● Task description
Locate the string "PEld" in the records below. Copy every line where it occurs.

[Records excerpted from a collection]
= Beginning of Section =
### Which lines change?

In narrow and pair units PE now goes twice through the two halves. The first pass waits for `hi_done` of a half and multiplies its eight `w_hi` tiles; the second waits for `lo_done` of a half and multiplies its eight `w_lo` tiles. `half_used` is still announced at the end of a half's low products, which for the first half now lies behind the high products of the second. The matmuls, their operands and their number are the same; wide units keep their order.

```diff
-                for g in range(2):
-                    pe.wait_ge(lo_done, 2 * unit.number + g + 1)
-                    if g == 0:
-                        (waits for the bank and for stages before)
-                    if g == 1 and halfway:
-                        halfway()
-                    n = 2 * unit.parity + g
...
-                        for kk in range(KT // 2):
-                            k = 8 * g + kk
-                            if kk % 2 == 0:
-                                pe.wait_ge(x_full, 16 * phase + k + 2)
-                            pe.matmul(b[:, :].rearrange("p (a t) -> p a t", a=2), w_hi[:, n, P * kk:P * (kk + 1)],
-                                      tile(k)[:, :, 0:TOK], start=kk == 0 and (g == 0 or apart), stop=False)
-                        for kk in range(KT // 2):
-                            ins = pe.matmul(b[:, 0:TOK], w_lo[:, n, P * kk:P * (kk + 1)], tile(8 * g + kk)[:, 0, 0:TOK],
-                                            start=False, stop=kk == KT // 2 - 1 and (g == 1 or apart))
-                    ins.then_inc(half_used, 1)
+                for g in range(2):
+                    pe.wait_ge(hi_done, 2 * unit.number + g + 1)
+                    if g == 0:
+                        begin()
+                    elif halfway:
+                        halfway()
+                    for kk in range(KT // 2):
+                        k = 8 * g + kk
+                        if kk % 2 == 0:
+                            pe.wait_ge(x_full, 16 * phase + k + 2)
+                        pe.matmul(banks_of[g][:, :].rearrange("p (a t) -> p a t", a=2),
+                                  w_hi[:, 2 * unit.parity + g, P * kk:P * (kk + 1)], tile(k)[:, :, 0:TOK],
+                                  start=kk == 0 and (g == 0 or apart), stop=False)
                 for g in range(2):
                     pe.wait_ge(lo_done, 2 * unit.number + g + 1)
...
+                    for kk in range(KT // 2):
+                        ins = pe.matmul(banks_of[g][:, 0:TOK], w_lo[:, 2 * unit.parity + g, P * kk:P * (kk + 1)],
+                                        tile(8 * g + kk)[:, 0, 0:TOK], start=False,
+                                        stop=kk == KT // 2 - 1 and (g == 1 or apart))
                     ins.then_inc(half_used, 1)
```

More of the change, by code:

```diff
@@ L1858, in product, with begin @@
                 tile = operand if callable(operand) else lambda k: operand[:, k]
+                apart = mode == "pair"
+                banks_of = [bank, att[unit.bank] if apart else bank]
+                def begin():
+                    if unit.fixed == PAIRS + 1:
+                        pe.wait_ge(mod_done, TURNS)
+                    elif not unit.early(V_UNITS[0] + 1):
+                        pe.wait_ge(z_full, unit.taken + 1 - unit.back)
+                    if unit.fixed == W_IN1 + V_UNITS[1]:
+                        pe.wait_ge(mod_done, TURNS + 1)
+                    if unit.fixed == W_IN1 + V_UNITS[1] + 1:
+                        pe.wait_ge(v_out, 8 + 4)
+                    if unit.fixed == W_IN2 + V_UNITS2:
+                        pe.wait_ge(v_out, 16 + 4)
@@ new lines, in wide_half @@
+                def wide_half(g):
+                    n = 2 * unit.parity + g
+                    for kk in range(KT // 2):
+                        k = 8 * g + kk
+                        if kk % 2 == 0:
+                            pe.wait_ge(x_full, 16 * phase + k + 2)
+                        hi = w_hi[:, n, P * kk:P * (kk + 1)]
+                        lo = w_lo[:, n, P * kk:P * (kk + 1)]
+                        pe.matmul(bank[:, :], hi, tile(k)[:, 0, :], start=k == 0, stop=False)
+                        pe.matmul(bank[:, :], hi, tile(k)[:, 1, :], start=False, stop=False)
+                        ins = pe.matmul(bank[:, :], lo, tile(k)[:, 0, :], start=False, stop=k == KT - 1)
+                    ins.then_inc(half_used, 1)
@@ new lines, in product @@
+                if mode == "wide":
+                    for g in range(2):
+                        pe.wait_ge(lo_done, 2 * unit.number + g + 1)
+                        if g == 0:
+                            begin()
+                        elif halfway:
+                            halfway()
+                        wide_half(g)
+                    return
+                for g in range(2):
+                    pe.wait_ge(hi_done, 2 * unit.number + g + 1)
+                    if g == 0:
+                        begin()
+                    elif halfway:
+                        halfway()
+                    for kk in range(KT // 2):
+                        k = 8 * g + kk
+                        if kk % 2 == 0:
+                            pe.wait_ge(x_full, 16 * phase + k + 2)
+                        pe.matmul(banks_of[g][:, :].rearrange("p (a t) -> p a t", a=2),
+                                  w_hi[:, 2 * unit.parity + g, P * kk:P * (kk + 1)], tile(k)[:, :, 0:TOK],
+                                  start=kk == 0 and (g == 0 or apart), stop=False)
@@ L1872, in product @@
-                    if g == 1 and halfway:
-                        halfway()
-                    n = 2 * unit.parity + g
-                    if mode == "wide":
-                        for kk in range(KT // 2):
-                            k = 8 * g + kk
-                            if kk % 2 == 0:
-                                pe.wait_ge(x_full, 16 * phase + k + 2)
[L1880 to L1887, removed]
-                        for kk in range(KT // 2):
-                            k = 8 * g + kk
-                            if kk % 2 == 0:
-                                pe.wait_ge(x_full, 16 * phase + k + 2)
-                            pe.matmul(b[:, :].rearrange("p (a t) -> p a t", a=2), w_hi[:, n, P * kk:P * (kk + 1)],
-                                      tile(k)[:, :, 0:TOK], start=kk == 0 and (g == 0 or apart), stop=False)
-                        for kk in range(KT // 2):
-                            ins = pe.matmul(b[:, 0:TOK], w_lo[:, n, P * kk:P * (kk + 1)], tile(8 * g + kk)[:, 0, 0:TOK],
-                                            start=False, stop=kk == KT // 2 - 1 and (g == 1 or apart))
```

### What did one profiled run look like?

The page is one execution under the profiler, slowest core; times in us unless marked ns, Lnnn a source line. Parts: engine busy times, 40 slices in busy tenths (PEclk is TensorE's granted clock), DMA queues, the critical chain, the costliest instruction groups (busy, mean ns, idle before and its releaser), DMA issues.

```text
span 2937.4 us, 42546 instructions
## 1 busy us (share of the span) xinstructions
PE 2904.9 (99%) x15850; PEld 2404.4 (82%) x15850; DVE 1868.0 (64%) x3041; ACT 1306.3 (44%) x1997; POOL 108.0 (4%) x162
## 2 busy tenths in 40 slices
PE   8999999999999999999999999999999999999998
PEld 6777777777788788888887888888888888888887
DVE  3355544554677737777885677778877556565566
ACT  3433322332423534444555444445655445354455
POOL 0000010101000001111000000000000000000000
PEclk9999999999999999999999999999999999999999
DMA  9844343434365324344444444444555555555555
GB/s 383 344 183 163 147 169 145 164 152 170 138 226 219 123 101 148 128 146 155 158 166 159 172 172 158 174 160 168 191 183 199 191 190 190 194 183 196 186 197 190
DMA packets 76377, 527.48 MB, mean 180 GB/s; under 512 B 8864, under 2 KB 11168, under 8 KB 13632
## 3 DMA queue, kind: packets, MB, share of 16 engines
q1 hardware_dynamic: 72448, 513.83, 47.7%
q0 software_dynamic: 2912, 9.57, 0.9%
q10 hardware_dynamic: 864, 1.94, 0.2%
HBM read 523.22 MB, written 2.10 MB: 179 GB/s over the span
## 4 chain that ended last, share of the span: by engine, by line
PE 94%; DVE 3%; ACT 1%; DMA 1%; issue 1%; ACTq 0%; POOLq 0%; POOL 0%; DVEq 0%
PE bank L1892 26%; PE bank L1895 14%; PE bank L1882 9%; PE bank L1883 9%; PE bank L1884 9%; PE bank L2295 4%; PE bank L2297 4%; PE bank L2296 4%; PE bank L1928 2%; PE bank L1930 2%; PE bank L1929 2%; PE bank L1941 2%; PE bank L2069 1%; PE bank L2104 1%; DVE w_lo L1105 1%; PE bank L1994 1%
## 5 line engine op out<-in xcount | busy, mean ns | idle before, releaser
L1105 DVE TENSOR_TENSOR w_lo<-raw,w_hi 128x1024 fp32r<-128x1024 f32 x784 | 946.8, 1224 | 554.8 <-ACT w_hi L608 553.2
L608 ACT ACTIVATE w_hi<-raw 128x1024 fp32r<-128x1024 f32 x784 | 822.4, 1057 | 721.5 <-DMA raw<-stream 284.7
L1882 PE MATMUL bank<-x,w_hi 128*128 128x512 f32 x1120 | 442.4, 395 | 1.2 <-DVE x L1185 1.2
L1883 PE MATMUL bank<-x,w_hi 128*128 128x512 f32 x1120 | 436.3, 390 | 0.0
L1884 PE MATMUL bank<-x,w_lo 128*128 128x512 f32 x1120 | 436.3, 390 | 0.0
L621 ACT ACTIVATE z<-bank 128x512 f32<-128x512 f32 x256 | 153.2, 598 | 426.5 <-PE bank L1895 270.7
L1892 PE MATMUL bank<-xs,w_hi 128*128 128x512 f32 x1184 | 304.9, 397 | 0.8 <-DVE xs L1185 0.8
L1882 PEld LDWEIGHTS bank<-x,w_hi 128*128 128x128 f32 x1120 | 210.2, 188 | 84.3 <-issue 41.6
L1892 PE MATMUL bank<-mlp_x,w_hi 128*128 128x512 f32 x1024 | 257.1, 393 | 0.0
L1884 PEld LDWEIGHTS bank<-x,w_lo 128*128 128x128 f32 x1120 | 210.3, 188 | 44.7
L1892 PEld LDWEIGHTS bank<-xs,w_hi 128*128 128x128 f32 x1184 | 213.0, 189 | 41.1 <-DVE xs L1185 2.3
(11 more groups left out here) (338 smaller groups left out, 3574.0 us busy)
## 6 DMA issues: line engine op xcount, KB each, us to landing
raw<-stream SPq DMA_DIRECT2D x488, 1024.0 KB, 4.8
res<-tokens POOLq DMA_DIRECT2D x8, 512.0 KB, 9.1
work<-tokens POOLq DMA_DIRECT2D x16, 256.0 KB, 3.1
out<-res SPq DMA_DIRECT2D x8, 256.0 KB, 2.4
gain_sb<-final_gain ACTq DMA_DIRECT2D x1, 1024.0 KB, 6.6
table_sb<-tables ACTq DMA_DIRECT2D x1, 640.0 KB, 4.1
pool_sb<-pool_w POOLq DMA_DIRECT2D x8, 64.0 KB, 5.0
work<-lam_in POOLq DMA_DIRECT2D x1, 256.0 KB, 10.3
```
= End of Section =
● Output for this exercise
PE 2904.9 (99%) x15850; PEld 2404.4 (82%) x15850; DVE 1868.0 (64%) x3041; ACT 1306.3 (44%) x1997; POOL 108.0 (4%) x162
PEld 6777777777788788888887888888888888888887
L1882 PEld LDWEIGHTS bank<-x,w_hi 128*128 128x128 f32 x1120 | 210.2, 188 | 84.3 <-issue 41.6
L1884 PEld LDWEIGHTS bank<-x,w_lo 128*128 128x128 f32 x1120 | 210.3, 188 | 44.7
L1892 PEld LDWEIGHTS bank<-xs,w_hi 128*128 128x128 f32 x1184 | 213.0, 189 | 41.1 <-DVE xs L1185 2.3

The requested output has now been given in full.